* _EXERCISE INSTRUCTIONS_
Which lines of the records contain the word "change"? Copy each one.

BEGIN

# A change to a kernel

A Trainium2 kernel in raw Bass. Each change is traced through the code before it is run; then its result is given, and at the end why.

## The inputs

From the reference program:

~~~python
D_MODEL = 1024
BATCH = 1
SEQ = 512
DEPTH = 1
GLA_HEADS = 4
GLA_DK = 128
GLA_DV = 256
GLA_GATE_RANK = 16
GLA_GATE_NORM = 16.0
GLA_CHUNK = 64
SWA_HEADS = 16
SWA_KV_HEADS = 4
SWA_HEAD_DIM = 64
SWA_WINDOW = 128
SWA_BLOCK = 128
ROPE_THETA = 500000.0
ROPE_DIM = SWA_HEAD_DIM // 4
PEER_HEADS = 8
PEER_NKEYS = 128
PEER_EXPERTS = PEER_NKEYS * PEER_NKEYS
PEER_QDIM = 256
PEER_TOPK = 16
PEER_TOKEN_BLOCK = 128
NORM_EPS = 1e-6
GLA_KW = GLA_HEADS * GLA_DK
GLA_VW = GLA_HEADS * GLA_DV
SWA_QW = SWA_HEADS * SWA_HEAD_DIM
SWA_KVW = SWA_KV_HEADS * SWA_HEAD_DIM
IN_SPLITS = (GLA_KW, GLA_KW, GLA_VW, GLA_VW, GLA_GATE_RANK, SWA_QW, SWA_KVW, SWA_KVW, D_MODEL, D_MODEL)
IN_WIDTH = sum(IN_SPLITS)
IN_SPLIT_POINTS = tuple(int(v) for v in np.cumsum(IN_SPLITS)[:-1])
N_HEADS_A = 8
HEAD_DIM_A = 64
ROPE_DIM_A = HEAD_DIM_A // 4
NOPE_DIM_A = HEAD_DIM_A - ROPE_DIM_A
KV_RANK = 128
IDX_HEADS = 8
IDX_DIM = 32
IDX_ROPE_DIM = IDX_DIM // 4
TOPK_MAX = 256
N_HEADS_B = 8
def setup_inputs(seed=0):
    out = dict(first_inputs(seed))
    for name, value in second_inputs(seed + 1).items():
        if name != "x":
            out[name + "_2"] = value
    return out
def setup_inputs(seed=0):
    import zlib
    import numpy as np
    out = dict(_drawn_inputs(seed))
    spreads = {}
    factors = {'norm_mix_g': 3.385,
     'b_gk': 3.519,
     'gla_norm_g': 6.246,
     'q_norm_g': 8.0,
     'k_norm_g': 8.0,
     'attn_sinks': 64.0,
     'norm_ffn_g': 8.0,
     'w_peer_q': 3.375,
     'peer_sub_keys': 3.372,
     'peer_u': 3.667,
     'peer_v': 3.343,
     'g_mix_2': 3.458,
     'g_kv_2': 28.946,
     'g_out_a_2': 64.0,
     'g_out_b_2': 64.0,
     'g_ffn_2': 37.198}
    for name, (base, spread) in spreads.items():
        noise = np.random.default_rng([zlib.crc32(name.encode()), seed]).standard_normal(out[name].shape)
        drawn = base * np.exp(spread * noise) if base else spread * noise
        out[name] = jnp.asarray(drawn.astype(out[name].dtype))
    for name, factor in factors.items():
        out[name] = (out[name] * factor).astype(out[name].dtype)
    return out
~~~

END

* _TASK SOLUTION_
# A change to a kernel
A Trainium2 kernel in raw Bass. Each change is traced through the code before it is run; then its result is given, and at the end why.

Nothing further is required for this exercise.